**Prompt**
Copy the lines below exactly. Start at the first and finish with the line containing "- unit 1's prep leaves block 11.".

== Segment start ==

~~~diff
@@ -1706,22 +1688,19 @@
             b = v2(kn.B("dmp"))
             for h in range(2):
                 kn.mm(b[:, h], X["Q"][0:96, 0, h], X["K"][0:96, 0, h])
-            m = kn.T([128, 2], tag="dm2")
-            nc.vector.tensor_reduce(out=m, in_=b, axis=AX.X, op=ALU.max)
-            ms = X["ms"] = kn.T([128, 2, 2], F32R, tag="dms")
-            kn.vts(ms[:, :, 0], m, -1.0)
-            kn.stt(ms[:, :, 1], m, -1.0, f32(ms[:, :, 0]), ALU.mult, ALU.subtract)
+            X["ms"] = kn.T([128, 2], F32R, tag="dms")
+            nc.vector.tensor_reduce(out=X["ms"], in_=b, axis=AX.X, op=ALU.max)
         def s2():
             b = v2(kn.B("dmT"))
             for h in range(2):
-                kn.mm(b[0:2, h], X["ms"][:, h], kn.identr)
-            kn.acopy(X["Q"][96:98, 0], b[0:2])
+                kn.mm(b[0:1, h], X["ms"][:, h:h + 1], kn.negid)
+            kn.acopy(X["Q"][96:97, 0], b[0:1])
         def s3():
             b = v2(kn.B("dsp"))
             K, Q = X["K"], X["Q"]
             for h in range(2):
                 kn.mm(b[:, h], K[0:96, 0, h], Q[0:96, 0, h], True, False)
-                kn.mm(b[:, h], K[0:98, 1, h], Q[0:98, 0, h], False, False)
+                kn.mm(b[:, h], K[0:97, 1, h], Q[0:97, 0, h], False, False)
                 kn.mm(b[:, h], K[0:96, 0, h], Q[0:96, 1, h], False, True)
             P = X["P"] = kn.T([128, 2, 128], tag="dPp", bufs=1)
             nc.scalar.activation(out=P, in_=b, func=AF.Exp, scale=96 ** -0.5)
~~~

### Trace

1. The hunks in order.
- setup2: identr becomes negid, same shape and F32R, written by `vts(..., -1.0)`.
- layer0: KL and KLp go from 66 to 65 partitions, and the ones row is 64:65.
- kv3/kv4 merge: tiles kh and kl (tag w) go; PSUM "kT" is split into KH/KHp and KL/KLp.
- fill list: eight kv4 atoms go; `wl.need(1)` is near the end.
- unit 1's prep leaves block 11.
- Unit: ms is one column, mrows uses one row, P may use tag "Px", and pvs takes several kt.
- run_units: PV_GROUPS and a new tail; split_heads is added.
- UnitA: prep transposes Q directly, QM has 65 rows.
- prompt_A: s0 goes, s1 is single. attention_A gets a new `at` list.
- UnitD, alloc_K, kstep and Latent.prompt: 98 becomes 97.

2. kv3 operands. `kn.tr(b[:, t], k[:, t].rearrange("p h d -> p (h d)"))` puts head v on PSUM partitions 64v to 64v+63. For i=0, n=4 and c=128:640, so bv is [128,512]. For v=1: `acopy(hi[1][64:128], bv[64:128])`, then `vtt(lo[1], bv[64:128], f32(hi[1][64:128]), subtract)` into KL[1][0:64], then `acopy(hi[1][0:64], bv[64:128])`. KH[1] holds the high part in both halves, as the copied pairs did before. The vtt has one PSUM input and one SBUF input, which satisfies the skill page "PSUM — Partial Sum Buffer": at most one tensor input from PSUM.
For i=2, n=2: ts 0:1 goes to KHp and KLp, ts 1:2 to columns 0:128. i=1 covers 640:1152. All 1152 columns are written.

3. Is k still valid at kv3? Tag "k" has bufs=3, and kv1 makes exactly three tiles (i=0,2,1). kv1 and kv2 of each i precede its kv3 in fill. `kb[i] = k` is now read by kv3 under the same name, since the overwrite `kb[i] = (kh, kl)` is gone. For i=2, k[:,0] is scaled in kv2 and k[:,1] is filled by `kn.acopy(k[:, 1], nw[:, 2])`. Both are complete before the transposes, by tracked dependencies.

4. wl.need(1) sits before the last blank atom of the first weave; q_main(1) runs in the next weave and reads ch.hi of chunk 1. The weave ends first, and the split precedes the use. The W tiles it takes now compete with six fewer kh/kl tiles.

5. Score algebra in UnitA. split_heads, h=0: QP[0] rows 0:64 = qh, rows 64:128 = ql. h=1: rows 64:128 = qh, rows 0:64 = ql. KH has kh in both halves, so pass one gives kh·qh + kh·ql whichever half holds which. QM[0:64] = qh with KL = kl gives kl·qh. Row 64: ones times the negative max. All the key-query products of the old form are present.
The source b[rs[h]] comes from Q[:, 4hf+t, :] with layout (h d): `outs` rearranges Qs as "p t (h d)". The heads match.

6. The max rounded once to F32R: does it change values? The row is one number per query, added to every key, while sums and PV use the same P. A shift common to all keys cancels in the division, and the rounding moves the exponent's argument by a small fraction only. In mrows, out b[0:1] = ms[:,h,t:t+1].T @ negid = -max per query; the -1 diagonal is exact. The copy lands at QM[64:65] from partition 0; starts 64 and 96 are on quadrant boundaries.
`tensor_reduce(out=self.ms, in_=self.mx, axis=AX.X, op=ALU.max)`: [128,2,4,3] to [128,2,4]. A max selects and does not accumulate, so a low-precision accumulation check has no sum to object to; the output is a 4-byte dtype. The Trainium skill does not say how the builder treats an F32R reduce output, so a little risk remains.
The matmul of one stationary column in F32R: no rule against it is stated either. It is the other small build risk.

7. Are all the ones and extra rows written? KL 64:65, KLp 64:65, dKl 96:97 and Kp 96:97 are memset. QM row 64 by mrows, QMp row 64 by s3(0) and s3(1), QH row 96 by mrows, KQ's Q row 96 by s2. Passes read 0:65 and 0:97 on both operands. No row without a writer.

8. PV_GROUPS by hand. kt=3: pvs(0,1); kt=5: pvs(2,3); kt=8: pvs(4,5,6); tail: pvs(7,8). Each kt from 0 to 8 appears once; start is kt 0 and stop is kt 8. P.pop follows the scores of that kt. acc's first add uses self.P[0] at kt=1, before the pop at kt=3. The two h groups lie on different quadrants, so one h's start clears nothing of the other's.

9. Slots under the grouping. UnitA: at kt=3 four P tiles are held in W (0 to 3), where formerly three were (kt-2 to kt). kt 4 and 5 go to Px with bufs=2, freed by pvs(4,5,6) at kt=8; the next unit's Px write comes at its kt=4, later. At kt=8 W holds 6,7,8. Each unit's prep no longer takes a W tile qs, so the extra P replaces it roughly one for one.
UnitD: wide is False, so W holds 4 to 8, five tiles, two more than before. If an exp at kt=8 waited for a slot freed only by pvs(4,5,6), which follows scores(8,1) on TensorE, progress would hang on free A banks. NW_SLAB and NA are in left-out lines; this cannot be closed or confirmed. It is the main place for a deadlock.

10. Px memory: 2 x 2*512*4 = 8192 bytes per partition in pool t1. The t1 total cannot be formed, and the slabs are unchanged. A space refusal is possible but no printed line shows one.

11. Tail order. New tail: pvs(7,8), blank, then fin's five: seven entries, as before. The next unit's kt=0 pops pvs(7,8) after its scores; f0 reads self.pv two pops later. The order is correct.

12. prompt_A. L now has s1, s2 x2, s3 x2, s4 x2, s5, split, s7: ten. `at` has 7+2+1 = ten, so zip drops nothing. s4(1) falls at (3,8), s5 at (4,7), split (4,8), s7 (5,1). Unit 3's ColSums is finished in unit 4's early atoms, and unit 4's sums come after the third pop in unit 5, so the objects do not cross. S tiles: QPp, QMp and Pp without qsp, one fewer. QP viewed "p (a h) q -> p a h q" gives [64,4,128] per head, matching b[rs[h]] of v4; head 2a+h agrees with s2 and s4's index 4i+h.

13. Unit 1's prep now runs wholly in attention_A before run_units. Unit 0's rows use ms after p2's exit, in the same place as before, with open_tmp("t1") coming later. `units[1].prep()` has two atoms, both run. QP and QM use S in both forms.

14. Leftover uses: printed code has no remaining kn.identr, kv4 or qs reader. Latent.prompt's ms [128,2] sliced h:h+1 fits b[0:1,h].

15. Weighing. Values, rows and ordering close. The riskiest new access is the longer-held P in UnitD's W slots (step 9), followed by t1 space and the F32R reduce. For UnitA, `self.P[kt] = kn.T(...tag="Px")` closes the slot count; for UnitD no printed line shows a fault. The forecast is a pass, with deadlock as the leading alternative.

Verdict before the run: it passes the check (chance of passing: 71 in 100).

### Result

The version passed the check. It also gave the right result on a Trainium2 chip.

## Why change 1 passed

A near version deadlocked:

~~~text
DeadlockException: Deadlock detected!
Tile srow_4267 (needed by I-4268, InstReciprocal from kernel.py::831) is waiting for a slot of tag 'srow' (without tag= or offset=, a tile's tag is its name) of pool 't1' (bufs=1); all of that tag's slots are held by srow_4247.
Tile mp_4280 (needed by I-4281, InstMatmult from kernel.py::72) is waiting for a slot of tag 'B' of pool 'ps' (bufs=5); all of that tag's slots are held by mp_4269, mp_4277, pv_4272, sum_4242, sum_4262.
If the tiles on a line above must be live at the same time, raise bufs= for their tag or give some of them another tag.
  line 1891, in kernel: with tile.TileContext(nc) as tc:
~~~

== Segment end ==

**Exercise response**
~~~diff
@@ -1706,22 +1688,19 @@
             b = v2(kn.B("dmp"))
             for h in range(2):
                 kn.mm(b[:, h], X["Q"][0:96, 0, h], X["K"][0:96, 0, h])
-            m = kn.T([128, 2], tag="dm2")
-            nc.vector.tensor_reduce(out=m, in_=b, axis=AX.X, op=ALU.max)
-            ms = X["ms"] = kn.T([128, 2, 2], F32R, tag="dms")
-            kn.vts(ms[:, :, 0], m, -1.0)
-            kn.stt(ms[:, :, 1], m, -1.0, f32(ms[:, :, 0]), ALU.mult, ALU.subtract)
+            X["ms"] = kn.T([128, 2], F32R, tag="dms")
+            nc.vector.tensor_reduce(out=X["ms"], in_=b, axis=AX.X, op=ALU.max)
         def s2():
             b = v2(kn.B("dmT"))
             for h in range(2):
-                kn.mm(b[0:2, h], X["ms"][:, h], kn.identr)
-            kn.acopy(X["Q"][96:98, 0], b[0:2])
+                kn.mm(b[0:1, h], X["ms"][:, h:h + 1], kn.negid)
+            kn.acopy(X["Q"][96:97, 0], b[0:1])
         def s3():
             b = v2(kn.B("dsp"))
             K, Q = X["K"], X["Q"]
             for h in range(2):
                 kn.mm(b[:, h], K[0:96, 0, h], Q[0:96, 0, h], True, False)
-                kn.mm(b[:, h], K[0:98, 1, h], Q[0:98, 0, h], False, False)
+                kn.mm(b[:, h], K[0:97, 1, h], Q[0:97, 0, h], False, False)
                 kn.mm(b[:, h], K[0:96, 0, h], Q[0:96, 1, h], False, True)
             P = X["P"] = kn.T([128, 2, 128], tag="dPp", bufs=1)
             nc.scalar.activation(out=P, in_=b, func=AF.Exp, scale=96 ** -0.5)
~~~

### Trace

1. The hunks in order.
- setup2: identr becomes negid, same shape and F32R, written by `vts(..., -1.0)`.
- layer0: KL and KLp go from 66 to 65 partitions, and the ones row is 64:65.
- kv3/kv4 merge: tiles kh and kl (tag w) go; PSUM "kT" is split into KH/KHp and KL/KLp.
- fill list: eight kv4 atoms go; `wl.need(1)` is near the end.
- unit 1's prep leaves block 11.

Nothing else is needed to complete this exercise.